→ **PROVIDED RECORDS**:
###
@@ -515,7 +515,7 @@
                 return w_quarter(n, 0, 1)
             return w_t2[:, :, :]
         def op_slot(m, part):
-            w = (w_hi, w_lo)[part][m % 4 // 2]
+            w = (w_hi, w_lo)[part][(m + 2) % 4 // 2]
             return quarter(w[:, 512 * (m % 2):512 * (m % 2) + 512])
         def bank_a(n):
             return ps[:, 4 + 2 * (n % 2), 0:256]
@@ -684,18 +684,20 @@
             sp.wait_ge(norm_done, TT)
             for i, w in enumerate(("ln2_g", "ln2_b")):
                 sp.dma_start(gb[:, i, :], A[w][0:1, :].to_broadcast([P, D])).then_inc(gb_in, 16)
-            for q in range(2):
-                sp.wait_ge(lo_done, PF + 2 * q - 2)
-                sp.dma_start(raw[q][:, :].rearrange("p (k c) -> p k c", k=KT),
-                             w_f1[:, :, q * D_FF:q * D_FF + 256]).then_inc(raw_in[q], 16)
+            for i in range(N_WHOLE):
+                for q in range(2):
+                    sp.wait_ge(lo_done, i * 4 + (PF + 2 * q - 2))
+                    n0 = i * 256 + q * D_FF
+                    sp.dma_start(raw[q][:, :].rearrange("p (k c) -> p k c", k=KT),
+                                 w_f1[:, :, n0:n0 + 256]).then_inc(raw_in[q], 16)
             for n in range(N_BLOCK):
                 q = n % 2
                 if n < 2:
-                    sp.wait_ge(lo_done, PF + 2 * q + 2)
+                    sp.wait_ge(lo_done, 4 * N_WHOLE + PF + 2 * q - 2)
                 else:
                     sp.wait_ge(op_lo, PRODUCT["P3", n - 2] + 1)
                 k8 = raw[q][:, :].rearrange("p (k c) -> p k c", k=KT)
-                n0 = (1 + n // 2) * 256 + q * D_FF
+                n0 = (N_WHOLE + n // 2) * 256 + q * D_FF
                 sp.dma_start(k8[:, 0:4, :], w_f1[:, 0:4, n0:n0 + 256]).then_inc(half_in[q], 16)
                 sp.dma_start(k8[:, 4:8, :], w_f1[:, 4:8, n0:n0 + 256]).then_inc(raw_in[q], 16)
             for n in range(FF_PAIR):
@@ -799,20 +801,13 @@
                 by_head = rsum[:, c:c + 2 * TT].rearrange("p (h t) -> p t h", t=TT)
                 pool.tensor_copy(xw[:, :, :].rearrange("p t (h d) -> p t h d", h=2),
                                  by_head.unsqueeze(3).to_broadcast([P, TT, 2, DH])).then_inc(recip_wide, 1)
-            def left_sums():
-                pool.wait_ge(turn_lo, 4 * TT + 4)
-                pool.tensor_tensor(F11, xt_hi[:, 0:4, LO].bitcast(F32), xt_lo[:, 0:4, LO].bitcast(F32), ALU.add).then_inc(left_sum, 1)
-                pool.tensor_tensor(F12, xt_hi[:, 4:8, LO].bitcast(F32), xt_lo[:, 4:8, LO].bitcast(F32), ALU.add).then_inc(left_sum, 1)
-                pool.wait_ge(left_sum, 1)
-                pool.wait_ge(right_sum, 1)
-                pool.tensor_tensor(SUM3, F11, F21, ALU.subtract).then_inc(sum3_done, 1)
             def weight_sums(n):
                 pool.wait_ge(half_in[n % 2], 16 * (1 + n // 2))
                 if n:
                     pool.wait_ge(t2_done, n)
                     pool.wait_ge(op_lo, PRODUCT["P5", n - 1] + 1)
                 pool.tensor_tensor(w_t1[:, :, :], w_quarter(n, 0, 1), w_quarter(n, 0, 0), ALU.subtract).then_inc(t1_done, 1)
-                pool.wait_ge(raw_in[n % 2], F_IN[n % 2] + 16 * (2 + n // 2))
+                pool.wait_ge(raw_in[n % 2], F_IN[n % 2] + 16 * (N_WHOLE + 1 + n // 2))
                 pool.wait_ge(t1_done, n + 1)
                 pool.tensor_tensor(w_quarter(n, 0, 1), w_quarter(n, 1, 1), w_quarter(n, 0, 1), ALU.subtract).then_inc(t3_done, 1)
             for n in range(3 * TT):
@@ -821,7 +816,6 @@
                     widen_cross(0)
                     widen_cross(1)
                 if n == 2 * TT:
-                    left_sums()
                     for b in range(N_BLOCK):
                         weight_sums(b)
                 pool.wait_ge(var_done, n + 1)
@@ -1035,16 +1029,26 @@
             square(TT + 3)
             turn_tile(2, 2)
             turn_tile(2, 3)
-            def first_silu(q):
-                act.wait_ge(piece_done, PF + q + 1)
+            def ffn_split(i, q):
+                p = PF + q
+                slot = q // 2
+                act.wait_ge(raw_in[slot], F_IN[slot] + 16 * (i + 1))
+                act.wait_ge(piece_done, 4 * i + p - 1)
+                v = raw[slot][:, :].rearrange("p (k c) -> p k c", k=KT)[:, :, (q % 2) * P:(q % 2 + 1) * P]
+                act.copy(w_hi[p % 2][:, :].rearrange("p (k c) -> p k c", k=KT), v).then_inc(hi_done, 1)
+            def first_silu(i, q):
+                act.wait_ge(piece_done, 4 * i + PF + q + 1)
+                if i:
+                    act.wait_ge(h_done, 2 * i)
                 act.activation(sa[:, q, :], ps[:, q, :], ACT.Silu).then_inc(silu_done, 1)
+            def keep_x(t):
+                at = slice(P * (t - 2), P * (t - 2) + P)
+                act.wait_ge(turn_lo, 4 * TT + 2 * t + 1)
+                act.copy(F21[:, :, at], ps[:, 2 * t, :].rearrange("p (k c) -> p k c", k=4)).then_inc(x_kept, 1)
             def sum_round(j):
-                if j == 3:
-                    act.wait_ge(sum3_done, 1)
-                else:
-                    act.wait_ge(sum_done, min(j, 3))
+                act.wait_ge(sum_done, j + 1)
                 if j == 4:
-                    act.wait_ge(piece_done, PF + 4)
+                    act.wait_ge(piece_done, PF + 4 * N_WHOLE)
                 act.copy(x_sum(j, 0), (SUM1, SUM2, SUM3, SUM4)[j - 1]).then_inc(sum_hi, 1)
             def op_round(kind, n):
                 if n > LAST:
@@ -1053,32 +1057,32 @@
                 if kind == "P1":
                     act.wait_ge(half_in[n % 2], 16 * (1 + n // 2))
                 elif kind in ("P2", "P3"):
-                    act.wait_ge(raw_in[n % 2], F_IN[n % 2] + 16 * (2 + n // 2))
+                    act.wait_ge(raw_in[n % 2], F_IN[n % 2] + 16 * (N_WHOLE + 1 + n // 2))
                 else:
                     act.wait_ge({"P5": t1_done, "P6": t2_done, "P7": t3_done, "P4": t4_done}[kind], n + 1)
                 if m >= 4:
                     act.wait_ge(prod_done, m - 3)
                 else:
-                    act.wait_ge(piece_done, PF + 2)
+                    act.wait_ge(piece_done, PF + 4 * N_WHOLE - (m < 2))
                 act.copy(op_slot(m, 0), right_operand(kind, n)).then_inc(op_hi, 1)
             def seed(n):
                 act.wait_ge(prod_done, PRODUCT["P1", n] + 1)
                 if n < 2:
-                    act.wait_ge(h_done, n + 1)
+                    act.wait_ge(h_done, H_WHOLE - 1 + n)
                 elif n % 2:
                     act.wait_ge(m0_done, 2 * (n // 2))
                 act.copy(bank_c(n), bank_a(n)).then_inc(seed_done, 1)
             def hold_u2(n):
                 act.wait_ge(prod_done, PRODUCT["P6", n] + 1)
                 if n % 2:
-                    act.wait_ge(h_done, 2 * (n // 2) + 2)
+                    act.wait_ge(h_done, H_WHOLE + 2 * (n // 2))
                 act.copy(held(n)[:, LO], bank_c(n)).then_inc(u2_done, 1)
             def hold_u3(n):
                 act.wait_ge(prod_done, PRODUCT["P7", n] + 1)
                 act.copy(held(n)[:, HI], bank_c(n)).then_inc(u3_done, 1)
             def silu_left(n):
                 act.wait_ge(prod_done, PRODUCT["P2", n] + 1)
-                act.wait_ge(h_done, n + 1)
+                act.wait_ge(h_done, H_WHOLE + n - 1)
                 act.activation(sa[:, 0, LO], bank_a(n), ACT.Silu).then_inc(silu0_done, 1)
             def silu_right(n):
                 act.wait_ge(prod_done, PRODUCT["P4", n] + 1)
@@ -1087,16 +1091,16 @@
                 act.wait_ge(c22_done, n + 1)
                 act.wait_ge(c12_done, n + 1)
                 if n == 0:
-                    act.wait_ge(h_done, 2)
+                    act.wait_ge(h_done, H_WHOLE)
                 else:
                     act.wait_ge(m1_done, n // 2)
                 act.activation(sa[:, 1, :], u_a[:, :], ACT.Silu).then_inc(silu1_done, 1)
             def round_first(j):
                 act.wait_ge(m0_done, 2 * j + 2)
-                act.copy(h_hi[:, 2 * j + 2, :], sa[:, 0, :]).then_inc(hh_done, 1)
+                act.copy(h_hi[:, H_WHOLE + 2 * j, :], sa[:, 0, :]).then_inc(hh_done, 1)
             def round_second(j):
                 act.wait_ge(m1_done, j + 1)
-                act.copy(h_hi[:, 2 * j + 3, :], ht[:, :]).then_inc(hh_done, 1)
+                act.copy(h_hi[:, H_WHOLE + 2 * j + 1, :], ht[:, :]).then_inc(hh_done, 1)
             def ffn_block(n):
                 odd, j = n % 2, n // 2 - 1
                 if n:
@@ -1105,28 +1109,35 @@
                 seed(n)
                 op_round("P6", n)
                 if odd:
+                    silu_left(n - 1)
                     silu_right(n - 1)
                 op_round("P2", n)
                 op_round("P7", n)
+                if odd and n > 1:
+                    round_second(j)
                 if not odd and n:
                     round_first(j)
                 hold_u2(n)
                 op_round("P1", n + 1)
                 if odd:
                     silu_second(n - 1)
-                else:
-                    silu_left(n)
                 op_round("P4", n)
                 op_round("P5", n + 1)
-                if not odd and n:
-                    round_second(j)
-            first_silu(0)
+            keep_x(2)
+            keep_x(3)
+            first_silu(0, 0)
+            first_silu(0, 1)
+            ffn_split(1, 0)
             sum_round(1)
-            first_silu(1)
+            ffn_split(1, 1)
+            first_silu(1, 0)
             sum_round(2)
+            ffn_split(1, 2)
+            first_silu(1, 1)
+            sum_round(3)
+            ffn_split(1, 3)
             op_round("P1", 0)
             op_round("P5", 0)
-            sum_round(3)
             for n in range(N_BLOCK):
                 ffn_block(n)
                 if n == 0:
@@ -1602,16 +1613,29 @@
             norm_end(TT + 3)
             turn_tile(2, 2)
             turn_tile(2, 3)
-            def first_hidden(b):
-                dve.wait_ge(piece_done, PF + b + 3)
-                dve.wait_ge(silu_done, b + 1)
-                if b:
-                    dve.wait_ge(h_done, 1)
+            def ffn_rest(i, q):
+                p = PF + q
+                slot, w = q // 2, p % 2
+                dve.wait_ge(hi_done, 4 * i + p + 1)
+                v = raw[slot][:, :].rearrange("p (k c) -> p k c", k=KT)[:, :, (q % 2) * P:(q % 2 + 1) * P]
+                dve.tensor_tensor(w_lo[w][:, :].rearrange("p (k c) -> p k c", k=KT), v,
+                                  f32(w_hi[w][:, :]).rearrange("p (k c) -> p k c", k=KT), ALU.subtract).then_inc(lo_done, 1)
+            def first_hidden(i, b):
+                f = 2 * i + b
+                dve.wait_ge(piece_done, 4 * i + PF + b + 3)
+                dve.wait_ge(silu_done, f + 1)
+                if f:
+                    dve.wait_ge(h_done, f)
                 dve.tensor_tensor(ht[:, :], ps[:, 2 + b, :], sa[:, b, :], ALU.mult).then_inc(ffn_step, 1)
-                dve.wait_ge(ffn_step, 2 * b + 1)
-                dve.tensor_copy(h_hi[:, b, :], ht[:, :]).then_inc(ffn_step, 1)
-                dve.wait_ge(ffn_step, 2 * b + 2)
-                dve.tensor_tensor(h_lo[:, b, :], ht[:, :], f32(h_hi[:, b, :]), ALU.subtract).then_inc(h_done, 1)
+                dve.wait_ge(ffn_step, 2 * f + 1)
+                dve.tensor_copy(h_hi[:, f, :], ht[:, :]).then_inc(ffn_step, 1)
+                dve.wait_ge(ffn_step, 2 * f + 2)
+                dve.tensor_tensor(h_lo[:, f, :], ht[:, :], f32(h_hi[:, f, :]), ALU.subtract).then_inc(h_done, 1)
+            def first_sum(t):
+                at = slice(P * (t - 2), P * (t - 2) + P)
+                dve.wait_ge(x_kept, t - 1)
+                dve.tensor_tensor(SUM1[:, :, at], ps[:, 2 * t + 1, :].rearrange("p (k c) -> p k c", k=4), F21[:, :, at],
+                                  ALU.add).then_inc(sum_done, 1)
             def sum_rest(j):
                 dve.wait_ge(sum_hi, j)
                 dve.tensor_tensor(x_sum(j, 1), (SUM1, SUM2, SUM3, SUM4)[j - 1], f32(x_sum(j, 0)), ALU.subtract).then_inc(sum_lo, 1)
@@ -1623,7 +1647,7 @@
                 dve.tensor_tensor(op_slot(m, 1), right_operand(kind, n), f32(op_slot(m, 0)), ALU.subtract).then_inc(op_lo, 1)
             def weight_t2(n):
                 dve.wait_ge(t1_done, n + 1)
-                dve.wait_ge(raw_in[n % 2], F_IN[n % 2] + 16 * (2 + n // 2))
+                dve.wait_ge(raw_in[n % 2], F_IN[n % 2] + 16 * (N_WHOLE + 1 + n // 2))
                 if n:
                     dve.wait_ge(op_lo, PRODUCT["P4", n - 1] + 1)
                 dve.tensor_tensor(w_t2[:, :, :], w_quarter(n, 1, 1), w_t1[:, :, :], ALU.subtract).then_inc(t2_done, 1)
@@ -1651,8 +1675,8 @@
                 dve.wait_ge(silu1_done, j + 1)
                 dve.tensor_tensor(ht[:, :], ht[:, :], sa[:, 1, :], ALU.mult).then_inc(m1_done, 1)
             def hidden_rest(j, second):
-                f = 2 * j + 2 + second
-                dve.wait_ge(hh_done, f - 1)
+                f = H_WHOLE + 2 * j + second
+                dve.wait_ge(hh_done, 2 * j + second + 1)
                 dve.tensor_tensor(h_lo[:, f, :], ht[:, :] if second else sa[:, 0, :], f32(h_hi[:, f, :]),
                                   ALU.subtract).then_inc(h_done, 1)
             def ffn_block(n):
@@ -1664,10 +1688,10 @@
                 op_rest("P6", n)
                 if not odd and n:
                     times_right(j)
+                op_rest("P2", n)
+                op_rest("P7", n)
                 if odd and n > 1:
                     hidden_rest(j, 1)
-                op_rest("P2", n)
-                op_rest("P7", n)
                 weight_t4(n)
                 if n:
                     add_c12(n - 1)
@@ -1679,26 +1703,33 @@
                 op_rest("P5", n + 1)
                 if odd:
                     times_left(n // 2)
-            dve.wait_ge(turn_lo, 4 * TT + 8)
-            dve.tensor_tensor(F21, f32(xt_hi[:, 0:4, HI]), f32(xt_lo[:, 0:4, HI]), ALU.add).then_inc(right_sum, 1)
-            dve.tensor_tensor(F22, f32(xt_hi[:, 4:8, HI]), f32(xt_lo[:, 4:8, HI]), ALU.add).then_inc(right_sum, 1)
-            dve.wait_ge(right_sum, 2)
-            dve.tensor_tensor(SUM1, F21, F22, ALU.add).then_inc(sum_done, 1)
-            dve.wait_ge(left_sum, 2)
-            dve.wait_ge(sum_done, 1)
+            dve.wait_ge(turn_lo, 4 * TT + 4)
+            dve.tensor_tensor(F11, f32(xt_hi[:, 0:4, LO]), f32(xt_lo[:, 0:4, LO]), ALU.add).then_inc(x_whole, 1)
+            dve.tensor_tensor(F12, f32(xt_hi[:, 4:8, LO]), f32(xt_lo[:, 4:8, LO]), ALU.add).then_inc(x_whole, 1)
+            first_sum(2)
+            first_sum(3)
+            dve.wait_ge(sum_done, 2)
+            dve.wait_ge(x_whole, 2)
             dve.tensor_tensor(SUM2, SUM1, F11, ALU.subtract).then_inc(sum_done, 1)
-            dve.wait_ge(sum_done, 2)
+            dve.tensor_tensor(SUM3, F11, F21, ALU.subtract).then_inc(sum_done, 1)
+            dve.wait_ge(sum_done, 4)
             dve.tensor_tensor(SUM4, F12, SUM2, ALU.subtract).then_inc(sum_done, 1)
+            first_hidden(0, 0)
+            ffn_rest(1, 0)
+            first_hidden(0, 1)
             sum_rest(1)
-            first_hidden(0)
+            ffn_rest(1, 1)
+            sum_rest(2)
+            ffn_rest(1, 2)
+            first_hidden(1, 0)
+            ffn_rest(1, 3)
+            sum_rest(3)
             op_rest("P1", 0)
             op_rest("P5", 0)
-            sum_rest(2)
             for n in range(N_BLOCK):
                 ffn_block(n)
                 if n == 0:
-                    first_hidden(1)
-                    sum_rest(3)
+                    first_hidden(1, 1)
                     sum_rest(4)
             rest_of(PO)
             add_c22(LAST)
###
→ **AIM OF THE EXERCISE**: An exact copy of the lines above, from the one containing "-684,18 +684,20 @@" through the one containing "t (h d) -> p t", is the whole of the answer.

→ **SOLUTION**:
@@ -684,18 +684,20 @@
             sp.wait_ge(norm_done, TT)
             for i, w in enumerate(("ln2_g", "ln2_b")):
                 sp.dma_start(gb[:, i, :], A[w][0:1, :].to_broadcast([P, D])).then_inc(gb_in, 16)
-            for q in range(2):
-                sp.wait_ge(lo_done, PF + 2 * q - 2)
-                sp.dma_start(raw[q][:, :].rearrange("p (k c) -> p k c", k=KT),
-                             w_f1[:, :, q * D_FF:q * D_FF + 256]).then_inc(raw_in[q], 16)
+            for i in range(N_WHOLE):
+                for q in range(2):
+                    sp.wait_ge(lo_done, i * 4 + (PF + 2 * q - 2))
+                    n0 = i * 256 + q * D_FF
+                    sp.dma_start(raw[q][:, :].rearrange("p (k c) -> p k c", k=KT),
+                                 w_f1[:, :, n0:n0 + 256]).then_inc(raw_in[q], 16)
             for n in range(N_BLOCK):
                 q = n % 2
                 if n < 2:
-                    sp.wait_ge(lo_done, PF + 2 * q + 2)
+                    sp.wait_ge(lo_done, 4 * N_WHOLE + PF + 2 * q - 2)
                 else:
                     sp.wait_ge(op_lo, PRODUCT["P3", n - 2] + 1)
                 k8 = raw[q][:, :].rearrange("p (k c) -> p k c", k=KT)
-                n0 = (1 + n // 2) * 256 + q * D_FF
+                n0 = (N_WHOLE + n // 2) * 256 + q * D_FF
                 sp.dma_start(k8[:, 0:4, :], w_f1[:, 0:4, n0:n0 + 256]).then_inc(half_in[q], 16)
                 sp.dma_start(k8[:, 4:8, :], w_f1[:, 4:8, n0:n0 + 256]).then_inc(raw_in[q], 16)
             for n in range(FF_PAIR):
@@ -799,20 +801,13 @@
                 by_head = rsum[:, c:c + 2 * TT].rearrange("p (h t) -> p t h", t=TT)
                 pool.tensor_copy(xw[:, :, :].rearrange("p t (h d) -> p t h d", h=2),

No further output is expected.